What to do ▸ Return every line of the entries that includes the word "tiles".

Input data ▸
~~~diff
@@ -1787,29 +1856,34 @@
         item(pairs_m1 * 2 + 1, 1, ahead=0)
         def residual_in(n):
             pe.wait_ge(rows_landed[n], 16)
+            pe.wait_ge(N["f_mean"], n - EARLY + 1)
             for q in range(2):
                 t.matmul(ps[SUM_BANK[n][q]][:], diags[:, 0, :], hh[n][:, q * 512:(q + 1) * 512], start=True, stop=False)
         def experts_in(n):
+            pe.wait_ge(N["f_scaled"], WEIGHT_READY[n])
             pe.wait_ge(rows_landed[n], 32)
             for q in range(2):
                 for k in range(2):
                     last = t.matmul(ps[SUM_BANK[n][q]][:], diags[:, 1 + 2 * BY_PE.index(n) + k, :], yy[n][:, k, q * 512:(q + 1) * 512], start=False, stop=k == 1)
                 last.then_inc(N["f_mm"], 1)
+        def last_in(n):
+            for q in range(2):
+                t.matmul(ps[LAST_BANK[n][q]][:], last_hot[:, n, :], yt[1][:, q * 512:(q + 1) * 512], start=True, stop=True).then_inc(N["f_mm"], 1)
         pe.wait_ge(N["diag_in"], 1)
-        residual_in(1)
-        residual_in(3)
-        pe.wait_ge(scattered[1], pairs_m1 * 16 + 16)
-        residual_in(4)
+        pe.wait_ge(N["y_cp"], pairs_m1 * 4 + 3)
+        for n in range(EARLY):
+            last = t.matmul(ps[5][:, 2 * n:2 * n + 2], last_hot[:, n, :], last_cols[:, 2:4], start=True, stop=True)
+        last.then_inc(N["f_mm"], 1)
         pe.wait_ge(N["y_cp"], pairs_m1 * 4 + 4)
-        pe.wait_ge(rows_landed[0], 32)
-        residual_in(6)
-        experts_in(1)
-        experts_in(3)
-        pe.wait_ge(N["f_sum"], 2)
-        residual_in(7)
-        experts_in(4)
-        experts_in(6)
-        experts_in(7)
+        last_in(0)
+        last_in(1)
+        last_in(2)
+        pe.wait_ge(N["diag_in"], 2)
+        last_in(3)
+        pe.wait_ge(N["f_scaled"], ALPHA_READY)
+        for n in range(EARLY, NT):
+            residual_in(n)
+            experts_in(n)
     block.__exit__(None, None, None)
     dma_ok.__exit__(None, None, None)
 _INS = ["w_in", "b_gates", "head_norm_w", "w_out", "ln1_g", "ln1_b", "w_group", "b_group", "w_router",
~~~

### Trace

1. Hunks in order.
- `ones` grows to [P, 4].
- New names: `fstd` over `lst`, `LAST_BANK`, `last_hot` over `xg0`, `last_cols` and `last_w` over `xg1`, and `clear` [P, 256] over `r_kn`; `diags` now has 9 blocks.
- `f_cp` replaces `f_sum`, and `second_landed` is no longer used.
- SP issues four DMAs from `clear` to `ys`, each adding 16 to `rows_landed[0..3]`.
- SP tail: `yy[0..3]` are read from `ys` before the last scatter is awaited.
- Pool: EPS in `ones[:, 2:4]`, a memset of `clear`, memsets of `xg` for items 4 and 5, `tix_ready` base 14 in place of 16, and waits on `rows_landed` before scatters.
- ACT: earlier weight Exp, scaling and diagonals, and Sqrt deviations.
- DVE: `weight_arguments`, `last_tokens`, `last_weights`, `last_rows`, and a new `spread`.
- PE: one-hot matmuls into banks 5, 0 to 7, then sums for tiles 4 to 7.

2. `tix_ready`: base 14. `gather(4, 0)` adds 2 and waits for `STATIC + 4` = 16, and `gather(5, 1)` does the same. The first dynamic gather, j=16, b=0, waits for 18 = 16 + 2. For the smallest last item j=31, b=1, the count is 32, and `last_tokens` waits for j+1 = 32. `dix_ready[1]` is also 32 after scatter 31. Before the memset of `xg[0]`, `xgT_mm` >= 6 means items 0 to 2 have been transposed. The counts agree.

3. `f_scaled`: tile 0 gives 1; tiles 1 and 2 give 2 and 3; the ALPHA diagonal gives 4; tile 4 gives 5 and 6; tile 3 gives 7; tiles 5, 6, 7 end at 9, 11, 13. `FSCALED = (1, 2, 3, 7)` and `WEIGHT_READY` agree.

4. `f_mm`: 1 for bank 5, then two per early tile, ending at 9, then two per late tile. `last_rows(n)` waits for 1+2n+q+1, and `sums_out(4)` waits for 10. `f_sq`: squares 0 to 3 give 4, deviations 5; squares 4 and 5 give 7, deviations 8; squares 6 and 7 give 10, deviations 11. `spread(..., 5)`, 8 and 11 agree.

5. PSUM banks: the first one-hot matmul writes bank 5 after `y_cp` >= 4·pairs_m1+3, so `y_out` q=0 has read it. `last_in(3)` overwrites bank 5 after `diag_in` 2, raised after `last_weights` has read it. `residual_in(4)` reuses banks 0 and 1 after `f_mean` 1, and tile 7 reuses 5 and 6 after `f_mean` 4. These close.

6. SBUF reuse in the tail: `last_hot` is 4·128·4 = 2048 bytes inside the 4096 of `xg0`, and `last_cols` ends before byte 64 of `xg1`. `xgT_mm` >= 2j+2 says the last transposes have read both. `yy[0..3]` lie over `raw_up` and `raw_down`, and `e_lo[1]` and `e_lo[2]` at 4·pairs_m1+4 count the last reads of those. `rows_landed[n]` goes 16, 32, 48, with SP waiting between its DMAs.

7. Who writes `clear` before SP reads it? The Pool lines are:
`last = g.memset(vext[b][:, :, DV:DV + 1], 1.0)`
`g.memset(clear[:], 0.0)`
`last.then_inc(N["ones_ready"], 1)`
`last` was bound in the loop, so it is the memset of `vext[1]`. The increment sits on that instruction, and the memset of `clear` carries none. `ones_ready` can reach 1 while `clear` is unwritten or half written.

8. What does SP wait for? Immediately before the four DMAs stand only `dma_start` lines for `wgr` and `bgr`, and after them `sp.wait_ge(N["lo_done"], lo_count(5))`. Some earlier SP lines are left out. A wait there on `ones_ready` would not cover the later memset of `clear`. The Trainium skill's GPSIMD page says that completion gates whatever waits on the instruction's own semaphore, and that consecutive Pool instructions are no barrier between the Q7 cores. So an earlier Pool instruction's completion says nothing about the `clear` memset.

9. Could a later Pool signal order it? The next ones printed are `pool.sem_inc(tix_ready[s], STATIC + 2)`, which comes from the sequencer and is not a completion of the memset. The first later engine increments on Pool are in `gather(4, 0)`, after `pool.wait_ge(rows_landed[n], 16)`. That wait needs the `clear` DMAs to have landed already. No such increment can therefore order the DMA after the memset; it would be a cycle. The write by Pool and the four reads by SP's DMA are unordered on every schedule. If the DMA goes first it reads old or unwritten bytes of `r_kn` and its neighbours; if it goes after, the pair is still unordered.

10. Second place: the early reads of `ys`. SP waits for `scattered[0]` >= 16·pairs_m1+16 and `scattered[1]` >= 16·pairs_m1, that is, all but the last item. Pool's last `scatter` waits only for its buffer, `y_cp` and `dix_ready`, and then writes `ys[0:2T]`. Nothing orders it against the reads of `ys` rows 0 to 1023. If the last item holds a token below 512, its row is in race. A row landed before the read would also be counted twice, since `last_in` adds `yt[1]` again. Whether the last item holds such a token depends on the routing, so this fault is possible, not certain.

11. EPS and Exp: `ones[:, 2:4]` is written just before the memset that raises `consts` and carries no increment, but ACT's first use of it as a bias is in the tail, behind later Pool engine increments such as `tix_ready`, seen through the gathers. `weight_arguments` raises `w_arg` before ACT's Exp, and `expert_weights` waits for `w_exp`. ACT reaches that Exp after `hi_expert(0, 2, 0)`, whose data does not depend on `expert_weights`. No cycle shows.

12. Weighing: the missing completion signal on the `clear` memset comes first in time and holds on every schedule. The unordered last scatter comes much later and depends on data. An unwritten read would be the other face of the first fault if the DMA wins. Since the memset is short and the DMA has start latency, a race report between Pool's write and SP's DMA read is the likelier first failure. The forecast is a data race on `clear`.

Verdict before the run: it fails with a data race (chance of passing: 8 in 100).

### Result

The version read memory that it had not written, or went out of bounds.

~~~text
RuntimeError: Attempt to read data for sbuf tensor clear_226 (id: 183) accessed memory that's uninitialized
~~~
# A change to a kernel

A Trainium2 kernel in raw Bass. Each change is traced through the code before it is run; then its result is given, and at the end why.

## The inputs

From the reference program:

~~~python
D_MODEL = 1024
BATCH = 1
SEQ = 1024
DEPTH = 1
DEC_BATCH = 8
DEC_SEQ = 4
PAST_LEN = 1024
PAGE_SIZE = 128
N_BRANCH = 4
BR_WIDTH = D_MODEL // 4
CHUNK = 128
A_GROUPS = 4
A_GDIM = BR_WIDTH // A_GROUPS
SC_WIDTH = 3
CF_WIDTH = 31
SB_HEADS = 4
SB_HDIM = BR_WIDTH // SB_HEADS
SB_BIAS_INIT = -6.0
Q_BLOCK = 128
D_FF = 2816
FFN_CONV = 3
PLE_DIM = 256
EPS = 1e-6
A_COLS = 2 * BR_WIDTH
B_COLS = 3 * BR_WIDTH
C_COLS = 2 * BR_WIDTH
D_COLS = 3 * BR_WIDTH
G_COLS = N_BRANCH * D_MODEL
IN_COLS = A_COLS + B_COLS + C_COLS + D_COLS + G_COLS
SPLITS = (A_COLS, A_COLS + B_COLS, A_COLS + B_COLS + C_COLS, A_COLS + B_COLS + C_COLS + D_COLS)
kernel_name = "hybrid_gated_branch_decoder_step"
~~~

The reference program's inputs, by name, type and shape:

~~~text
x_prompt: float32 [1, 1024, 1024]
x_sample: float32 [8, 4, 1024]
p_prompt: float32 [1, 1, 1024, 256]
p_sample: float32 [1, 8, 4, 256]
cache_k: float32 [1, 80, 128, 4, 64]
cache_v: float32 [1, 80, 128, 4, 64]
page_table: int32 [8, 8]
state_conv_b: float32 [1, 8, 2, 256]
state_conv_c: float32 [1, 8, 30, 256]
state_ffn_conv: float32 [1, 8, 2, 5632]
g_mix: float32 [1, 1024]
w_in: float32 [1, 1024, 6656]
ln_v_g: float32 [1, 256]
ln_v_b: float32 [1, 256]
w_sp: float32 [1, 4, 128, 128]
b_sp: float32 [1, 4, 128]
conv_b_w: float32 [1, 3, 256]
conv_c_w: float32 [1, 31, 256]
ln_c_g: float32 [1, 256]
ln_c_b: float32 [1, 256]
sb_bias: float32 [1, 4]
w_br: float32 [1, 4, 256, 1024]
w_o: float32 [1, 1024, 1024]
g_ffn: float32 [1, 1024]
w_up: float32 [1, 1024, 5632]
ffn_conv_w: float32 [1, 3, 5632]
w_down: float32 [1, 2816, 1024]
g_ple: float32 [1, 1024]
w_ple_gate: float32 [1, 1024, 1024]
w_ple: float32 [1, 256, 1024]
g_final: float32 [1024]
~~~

Exercise output ▸
- PE: one-hot matmuls into banks 5, 0 to 7, then sums for tiles 4 to 7.
3. `f_scaled`: tile 0 gives 1; tiles 1 and 2 give 2 and 3; the ALPHA diagonal gives 4; tile 4 gives 5 and 6; tile 3 gives 7; tiles 5, 6, 7 end at 9, 11, 13. `FSCALED = (1, 2, 3, 7)` and `WEIGHT_READY` agree.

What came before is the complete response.